Repeat each entry in the data, exactly.

[Stored entries]
-------
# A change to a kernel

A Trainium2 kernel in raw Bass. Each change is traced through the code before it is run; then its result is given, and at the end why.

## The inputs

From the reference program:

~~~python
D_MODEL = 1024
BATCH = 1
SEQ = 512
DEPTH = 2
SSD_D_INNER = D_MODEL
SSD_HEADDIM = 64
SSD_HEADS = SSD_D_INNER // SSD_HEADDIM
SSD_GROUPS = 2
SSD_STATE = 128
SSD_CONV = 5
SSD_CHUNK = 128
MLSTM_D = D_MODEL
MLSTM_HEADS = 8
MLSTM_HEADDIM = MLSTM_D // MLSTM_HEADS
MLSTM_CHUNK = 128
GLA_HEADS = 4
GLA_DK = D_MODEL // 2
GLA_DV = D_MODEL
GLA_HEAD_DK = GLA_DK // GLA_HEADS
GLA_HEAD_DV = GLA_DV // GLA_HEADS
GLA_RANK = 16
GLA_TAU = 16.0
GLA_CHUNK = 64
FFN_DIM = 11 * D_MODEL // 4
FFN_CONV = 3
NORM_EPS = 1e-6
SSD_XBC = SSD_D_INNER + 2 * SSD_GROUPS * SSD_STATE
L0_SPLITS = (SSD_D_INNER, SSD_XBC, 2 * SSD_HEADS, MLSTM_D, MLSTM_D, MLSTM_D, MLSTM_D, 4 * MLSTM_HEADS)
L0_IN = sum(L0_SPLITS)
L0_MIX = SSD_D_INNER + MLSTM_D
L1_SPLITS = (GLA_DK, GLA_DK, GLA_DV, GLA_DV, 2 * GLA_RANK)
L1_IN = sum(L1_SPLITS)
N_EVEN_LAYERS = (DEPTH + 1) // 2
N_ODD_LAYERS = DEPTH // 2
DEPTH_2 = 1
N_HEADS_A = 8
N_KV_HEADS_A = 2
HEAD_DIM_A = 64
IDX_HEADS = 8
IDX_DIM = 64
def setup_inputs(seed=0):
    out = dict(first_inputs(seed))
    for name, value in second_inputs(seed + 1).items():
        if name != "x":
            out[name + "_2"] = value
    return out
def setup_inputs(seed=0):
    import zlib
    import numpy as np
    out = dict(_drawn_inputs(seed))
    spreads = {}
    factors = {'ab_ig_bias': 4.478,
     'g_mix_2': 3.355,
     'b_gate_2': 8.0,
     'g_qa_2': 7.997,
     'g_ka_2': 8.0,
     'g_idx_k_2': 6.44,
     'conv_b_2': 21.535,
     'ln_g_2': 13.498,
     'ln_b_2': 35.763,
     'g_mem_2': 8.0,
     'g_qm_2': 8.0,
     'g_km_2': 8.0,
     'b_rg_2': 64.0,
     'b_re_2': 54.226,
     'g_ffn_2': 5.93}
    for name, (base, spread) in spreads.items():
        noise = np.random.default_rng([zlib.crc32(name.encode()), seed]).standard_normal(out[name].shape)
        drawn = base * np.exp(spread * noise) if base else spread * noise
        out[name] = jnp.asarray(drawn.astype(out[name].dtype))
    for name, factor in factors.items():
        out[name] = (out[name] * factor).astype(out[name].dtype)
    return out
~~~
-------
[TASK RESPONSE]
# A change to a kernel

A Trainium2 kernel in raw Bass. Each change is traced through the code before it is run; then its result is given, and at the end why.

## The inputs

From the reference program:

~~~python
D_MODEL = 1024
BATCH = 1
SEQ = 512
DEPTH = 2
SSD_D_INNER = D_MODEL
SSD_HEADDIM = 64
SSD_HEADS = SSD_D_INNER // SSD_HEADDIM
SSD_GROUPS = 2
SSD_STATE = 128
SSD_CONV = 5
SSD_CHUNK = 128
MLSTM_D = D_MODEL
MLSTM_HEADS = 8
MLSTM_HEADDIM = MLSTM_D // MLSTM_HEADS
MLSTM_CHUNK = 128
GLA_HEADS = 4
GLA_DK = D_MODEL // 2
GLA_DV = D_MODEL
GLA_HEAD_DK = GLA_DK // GLA_HEADS
GLA_HEAD_DV = GLA_DV // GLA_HEADS
GLA_RANK = 16
GLA_TAU = 16.0
GLA_CHUNK = 64
FFN_DIM = 11 * D_MODEL // 4
FFN_CONV = 3
NORM_EPS = 1e-6
SSD_XBC = SSD_D_INNER + 2 * SSD_GROUPS * SSD_STATE
L0_SPLITS = (SSD_D_INNER, SSD_XBC, 2 * SSD_HEADS, MLSTM_D, MLSTM_D, MLSTM_D, MLSTM_D, 4 * MLSTM_HEADS)
L0_IN = sum(L0_SPLITS)
L0_MIX = SSD_D_INNER + MLSTM_D
L1_SPLITS = (GLA_DK, GLA_DK, GLA_DV, GLA_DV, 2 * GLA_RANK)
L1_IN = sum(L1_SPLITS)
N_EVEN_LAYERS = (DEPTH + 1) // 2
N_ODD_LAYERS = DEPTH // 2
DEPTH_2 = 1
N_HEADS_A = 8
N_KV_HEADS_A = 2
HEAD_DIM_A = 64
IDX_HEADS = 8
IDX_DIM = 64
def setup_inputs(seed=0):
    out = dict(first_inputs(seed))
    for name, value in second_inputs(seed + 1).items():
        if name != "x":
            out[name + "_2"] = value
    return out
def setup_inputs(seed=0):
    import zlib
    import numpy as np
    out = dict(_drawn_inputs(seed))
    spreads = {}
    factors = {'ab_ig_bias': 4.478,
     'g_mix_2': 3.355,
     'b_gate_2': 8.0,
     'g_qa_2': 7.997,
     'g_ka_2': 8.0,
     'g_idx_k_2': 6.44,
     'conv_b_2': 21.535,
     'ln_g_2': 13.498,
     'ln_b_2': 35.763,
     'g_mem_2': 8.0,
     'g_qm_2': 8.0,
     'g_km_2': 8.0,
     'b_rg_2': 64.0,
     'b_re_2': 54.226,
     'g_ffn_2': 5.93}
    for name, (base, spread) in spreads.items():
        noise = np.random.default_rng([zlib.crc32(name.encode()), seed]).standard_normal(out[name].shape)
        drawn = base * np.exp(spread * noise) if base else spread * noise
        out[name] = jnp.asarray(drawn.astype(out[name].dtype))
    for name, factor in factors.items():
        out[name] = (out[name] * factor).astype(out[name].dtype)
    return out
~~~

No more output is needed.